• Your task: The lines needed are those below that contain the word "pname"; copy each one.
[[ Records for this exercise, beginning ]]
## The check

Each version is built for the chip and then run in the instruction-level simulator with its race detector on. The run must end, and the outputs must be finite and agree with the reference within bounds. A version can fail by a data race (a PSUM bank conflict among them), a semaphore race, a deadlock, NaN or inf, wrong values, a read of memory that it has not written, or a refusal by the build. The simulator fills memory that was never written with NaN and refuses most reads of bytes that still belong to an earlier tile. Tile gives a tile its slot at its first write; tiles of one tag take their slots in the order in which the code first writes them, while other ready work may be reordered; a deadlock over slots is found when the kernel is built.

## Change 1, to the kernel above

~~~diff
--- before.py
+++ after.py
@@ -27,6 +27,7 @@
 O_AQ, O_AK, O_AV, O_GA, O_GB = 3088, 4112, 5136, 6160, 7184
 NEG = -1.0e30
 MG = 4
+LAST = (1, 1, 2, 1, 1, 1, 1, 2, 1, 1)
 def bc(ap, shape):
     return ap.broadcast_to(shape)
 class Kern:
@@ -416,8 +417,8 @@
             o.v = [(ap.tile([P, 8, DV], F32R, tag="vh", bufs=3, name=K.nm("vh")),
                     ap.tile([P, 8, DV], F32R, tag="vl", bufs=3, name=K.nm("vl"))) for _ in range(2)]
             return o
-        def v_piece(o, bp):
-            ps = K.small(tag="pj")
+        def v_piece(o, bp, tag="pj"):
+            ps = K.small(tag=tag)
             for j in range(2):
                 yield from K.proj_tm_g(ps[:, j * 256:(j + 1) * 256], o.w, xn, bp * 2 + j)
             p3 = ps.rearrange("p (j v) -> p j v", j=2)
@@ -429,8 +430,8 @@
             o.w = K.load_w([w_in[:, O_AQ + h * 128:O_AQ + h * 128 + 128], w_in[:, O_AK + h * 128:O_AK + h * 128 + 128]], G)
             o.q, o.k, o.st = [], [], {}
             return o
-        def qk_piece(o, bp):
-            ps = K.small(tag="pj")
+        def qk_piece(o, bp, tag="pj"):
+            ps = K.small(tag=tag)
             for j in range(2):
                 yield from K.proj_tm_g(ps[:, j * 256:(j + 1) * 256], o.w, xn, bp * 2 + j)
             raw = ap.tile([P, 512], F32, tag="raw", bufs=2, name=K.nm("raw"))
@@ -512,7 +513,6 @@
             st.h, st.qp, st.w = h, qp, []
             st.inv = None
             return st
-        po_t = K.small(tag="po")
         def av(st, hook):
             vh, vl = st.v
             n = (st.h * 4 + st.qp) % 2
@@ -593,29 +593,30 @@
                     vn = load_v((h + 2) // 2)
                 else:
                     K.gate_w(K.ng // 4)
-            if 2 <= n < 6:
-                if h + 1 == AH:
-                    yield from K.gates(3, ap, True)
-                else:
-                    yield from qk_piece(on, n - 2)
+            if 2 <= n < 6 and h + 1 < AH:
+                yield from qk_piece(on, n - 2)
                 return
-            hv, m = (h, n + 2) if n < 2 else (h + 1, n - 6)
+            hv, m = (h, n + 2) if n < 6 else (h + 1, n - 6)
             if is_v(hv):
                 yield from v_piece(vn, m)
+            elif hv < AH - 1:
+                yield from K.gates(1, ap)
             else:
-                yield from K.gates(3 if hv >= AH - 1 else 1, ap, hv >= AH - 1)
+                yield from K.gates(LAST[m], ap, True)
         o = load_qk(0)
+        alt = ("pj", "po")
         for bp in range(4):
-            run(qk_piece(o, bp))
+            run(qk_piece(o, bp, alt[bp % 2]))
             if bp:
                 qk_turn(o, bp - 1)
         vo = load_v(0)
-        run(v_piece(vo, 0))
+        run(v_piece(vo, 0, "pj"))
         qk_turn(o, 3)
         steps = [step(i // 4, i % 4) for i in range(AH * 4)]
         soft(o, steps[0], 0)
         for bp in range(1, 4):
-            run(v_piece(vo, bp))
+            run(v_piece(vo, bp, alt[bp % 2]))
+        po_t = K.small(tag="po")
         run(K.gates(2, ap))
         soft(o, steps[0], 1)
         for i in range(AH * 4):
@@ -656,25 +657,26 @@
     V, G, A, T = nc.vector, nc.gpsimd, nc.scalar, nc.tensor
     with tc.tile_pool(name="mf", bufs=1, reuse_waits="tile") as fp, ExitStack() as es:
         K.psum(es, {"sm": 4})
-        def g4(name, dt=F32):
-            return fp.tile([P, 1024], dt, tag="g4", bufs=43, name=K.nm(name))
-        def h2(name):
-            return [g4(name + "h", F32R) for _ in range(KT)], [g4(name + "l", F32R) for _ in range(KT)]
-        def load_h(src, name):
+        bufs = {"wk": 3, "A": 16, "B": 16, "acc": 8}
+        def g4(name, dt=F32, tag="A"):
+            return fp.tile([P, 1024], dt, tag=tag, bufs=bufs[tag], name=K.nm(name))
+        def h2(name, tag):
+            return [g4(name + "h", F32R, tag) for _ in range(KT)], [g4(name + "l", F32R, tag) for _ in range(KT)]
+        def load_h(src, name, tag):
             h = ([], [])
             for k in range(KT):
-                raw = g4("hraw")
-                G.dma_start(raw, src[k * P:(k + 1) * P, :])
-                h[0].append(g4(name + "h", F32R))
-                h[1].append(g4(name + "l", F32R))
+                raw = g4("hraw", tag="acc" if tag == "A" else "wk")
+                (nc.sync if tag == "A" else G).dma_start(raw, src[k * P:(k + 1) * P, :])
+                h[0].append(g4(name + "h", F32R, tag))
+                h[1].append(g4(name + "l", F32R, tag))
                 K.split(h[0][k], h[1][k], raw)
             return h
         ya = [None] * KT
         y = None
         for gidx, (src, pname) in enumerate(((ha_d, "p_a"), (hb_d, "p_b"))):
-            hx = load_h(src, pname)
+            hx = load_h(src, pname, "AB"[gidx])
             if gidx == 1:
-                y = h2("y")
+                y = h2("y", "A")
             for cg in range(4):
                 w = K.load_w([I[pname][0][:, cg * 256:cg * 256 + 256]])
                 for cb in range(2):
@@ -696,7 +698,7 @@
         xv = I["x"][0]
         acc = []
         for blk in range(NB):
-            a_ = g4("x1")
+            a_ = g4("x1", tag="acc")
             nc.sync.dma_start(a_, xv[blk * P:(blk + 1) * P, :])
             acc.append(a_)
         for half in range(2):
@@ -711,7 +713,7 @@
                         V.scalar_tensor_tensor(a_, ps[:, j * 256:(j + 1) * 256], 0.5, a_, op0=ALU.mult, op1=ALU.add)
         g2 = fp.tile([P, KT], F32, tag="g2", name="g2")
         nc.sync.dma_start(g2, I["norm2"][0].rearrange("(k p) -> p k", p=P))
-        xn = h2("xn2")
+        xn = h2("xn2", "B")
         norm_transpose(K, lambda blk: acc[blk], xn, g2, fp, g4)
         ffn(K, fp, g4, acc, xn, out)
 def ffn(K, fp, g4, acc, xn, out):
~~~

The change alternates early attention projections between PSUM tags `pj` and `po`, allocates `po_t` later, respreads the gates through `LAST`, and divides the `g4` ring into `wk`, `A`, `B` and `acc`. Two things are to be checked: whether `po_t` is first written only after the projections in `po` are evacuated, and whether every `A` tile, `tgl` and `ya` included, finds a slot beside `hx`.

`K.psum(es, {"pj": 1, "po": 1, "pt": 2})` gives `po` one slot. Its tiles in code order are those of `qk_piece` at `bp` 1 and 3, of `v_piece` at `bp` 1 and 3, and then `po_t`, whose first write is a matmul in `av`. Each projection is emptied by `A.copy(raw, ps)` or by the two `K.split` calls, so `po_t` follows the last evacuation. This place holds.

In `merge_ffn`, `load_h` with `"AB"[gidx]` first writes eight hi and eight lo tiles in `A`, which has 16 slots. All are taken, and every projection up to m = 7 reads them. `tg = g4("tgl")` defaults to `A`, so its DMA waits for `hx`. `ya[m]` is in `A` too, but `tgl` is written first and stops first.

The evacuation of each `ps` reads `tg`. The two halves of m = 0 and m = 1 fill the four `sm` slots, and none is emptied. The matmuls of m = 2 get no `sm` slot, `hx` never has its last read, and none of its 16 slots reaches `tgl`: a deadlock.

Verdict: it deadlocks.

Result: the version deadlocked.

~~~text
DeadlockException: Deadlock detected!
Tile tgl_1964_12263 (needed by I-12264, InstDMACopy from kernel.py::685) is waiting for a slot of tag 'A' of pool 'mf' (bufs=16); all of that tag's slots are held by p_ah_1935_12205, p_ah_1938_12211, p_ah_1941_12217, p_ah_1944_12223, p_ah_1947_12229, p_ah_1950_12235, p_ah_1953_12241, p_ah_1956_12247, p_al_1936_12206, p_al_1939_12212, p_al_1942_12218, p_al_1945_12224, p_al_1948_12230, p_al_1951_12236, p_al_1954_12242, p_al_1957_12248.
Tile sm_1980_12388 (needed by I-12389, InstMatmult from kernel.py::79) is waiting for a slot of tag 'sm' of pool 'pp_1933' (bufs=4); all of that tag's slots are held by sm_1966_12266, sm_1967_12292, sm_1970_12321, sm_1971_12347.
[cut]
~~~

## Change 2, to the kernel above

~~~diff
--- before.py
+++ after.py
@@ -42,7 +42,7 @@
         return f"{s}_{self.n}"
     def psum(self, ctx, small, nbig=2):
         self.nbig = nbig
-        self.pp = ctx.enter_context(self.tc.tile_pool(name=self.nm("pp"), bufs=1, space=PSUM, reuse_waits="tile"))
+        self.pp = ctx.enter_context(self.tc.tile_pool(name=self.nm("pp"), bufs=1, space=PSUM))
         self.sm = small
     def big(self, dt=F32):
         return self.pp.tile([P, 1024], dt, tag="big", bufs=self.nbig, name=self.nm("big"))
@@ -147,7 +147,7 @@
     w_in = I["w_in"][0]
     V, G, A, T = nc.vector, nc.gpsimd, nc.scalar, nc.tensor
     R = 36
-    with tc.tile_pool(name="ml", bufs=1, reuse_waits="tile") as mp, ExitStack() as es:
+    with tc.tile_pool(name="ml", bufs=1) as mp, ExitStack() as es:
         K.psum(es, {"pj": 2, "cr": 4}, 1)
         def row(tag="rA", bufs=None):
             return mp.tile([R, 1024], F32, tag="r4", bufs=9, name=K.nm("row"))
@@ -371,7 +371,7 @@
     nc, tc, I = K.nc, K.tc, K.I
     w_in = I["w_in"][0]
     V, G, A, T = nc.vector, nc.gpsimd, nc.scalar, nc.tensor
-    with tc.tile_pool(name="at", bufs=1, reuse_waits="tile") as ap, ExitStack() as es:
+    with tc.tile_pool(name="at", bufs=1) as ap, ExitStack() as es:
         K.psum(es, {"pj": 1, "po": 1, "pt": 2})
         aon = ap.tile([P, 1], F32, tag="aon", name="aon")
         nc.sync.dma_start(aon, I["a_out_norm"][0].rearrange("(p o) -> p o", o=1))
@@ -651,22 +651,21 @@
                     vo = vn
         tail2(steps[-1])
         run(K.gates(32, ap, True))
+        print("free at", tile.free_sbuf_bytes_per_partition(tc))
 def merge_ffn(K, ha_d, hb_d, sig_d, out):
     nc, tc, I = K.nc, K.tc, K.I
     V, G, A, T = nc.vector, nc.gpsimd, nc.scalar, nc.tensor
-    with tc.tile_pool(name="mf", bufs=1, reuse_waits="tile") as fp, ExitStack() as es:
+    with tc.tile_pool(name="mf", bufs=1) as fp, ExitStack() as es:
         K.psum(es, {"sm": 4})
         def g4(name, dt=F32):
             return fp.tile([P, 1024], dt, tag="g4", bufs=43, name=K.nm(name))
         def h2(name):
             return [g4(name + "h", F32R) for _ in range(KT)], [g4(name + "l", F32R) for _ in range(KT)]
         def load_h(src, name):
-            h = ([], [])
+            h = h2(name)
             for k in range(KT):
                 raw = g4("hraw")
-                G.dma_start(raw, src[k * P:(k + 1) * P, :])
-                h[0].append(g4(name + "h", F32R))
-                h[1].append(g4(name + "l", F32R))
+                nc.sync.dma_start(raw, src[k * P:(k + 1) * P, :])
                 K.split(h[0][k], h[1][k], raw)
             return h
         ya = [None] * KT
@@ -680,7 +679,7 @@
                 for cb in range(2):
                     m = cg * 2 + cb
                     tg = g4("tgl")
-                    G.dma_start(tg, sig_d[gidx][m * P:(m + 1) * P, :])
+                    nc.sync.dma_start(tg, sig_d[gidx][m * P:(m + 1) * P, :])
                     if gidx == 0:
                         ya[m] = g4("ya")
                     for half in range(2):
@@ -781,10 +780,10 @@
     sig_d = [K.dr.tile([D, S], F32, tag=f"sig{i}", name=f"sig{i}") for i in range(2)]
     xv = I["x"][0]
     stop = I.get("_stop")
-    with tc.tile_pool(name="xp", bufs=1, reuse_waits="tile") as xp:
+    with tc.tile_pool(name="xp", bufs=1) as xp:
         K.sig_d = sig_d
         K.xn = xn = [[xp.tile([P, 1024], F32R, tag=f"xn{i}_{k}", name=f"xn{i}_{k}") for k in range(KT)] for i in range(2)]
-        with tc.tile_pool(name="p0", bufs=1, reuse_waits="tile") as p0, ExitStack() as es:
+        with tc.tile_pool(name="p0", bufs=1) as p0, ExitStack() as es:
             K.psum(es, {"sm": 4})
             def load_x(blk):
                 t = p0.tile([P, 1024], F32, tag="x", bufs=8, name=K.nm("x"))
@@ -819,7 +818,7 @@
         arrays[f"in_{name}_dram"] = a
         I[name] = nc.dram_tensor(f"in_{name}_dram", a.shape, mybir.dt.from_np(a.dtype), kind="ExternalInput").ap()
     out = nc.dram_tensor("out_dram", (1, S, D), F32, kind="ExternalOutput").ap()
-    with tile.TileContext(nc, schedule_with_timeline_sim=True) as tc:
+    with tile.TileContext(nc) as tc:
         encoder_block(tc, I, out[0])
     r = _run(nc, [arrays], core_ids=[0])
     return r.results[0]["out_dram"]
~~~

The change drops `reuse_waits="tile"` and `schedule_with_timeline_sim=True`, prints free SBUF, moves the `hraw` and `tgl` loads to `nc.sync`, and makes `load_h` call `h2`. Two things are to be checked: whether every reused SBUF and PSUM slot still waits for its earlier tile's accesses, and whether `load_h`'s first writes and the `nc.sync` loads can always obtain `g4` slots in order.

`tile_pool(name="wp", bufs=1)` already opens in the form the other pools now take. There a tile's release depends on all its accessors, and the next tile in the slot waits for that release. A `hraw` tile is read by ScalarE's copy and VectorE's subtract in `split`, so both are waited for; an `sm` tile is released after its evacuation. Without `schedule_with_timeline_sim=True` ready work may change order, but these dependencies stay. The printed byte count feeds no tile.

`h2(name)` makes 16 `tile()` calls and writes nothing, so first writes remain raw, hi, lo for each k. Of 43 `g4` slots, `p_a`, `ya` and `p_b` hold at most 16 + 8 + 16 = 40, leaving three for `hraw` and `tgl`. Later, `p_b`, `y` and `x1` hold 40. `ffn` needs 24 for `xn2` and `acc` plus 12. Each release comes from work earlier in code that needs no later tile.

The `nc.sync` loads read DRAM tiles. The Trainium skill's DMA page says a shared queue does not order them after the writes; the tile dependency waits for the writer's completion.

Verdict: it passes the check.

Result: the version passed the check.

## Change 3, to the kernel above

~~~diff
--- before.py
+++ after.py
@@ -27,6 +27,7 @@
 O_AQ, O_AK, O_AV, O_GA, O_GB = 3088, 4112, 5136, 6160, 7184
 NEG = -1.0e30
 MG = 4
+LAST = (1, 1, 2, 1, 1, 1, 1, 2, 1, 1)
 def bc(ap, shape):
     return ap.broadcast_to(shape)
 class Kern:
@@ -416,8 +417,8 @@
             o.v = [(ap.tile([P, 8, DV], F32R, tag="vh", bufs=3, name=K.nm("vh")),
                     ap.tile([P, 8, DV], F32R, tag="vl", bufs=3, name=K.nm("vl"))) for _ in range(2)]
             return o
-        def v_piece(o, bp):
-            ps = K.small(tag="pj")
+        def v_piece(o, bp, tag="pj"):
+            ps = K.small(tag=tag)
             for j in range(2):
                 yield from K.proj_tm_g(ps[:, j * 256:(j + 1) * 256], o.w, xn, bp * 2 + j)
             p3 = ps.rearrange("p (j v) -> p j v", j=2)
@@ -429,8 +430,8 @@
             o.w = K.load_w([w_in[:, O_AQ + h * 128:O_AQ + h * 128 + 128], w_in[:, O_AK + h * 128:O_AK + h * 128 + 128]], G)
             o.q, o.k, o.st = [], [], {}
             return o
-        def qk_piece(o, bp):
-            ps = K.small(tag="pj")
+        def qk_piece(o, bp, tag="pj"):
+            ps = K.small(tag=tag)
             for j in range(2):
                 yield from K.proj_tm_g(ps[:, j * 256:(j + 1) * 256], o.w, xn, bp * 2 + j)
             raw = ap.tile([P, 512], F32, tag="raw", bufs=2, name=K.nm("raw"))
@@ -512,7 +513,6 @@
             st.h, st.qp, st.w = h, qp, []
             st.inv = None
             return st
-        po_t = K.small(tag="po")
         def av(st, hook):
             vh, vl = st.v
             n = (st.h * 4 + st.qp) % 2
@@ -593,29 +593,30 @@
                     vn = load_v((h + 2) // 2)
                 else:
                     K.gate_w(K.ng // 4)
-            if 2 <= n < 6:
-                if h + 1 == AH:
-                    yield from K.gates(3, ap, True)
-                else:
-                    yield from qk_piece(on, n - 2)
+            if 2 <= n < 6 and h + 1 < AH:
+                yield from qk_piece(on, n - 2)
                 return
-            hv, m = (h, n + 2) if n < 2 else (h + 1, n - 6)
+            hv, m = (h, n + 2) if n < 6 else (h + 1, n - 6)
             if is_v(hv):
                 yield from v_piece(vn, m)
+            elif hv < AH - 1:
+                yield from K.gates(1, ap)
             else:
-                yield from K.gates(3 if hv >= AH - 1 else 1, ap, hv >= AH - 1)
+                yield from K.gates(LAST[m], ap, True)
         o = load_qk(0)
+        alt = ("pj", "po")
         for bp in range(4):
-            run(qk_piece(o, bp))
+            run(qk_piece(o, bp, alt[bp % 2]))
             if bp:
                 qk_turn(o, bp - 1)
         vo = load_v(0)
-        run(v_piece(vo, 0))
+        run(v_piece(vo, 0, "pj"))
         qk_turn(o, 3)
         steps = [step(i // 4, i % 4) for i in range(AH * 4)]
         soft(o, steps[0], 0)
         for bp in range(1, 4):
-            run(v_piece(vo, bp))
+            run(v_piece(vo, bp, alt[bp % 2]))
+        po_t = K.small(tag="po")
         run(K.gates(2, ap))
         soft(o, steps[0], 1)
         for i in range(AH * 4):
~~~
[[ Records for this exercise, end ]]
• Problem solution:
         for gidx, (src, pname) in enumerate(((ha_d, "p_a"), (hb_d, "p_b"))):
-            hx = load_h(src, pname)
+            hx = load_h(src, pname, "AB"[gidx])
                 w = K.load_w([I[pname][0][:, cg * 256:cg * 256 + 256]])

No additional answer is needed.